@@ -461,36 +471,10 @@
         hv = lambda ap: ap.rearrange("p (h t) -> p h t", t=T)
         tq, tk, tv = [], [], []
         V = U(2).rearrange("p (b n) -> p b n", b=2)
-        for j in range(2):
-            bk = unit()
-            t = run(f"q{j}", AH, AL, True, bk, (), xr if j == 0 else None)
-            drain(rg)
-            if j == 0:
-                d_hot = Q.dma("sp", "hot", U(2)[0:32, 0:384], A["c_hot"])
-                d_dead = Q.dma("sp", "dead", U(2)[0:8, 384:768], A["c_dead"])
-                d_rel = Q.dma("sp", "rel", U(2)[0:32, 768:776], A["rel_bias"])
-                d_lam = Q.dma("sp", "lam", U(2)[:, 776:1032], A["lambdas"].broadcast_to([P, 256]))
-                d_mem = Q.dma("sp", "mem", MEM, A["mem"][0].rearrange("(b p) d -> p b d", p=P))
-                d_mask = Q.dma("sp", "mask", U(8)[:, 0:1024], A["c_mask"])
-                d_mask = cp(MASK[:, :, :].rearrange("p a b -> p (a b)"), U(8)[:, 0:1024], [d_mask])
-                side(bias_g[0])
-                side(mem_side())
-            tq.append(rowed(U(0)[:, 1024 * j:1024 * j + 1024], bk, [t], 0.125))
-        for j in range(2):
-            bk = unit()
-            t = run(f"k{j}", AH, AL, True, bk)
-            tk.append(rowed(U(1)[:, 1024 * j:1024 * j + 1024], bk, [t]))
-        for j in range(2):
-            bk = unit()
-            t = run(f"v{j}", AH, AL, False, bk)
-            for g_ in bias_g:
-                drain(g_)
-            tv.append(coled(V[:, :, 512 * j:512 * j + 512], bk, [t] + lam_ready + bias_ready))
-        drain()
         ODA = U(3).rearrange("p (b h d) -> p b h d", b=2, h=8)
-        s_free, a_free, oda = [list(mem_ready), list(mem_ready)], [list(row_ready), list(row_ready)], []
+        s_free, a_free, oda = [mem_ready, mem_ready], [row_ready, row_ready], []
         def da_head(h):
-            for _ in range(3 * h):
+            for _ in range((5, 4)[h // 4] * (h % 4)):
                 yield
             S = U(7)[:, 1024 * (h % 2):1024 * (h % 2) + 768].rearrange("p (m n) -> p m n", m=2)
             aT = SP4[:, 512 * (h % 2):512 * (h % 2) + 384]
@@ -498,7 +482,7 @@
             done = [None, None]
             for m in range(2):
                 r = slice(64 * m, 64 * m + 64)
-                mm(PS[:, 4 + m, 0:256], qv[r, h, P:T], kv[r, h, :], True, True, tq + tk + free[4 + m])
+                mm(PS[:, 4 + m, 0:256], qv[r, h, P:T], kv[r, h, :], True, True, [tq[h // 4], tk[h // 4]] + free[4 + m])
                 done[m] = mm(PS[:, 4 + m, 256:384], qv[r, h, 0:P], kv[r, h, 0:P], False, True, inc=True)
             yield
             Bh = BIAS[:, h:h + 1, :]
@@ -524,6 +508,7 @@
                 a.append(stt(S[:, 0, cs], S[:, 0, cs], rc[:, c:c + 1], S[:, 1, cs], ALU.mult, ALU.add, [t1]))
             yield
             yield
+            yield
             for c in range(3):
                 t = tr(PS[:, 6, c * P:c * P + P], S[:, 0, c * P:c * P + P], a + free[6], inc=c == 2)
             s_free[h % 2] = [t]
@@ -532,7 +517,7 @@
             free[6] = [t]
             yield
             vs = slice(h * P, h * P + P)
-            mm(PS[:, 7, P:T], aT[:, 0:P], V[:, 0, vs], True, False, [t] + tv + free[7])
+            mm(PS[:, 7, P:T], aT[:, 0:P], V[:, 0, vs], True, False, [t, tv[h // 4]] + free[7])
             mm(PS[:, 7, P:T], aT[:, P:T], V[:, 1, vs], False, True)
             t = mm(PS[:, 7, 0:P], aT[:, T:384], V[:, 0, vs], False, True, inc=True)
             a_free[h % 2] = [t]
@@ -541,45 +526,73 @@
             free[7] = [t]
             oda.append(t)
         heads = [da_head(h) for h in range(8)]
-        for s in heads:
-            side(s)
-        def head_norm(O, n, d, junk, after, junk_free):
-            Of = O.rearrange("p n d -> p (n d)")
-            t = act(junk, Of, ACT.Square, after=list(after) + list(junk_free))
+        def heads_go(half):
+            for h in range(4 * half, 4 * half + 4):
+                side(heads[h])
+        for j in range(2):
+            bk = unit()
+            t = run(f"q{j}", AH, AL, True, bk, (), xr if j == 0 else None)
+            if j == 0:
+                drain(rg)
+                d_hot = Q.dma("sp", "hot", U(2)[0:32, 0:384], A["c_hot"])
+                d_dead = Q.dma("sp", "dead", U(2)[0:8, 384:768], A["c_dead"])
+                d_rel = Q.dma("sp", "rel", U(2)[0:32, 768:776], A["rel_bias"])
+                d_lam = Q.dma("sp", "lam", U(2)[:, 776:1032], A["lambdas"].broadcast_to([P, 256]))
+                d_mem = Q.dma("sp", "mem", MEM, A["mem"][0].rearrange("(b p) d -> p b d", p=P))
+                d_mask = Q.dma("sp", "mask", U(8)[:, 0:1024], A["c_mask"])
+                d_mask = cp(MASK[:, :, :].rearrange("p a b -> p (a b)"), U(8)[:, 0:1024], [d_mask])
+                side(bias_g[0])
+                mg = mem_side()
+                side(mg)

————————

Pull out each line of the records holding the string "False".

### Answer
-            t = run(f"v{j}", AH, AL, False, bk)
                 done[m] = mm(PS[:, 4 + m, 256:384], qv[r, h, 0:P], kv[r, h, 0:P], False, True, inc=True)
-            mm(PS[:, 7, P:T], aT[:, 0:P], V[:, 0, vs], True, False, [t] + tv + free[7])
+            mm(PS[:, 7, P:T], aT[:, 0:P], V[:, 0, vs], True, False, [t, tv[h // 4]] + free[7])
             mm(PS[:, 7, P:T], aT[:, P:T], V[:, 1, vs], False, True)
             t = mm(PS[:, 7, 0:P], aT[:, T:384], V[:, 0, vs], False, True, inc=True)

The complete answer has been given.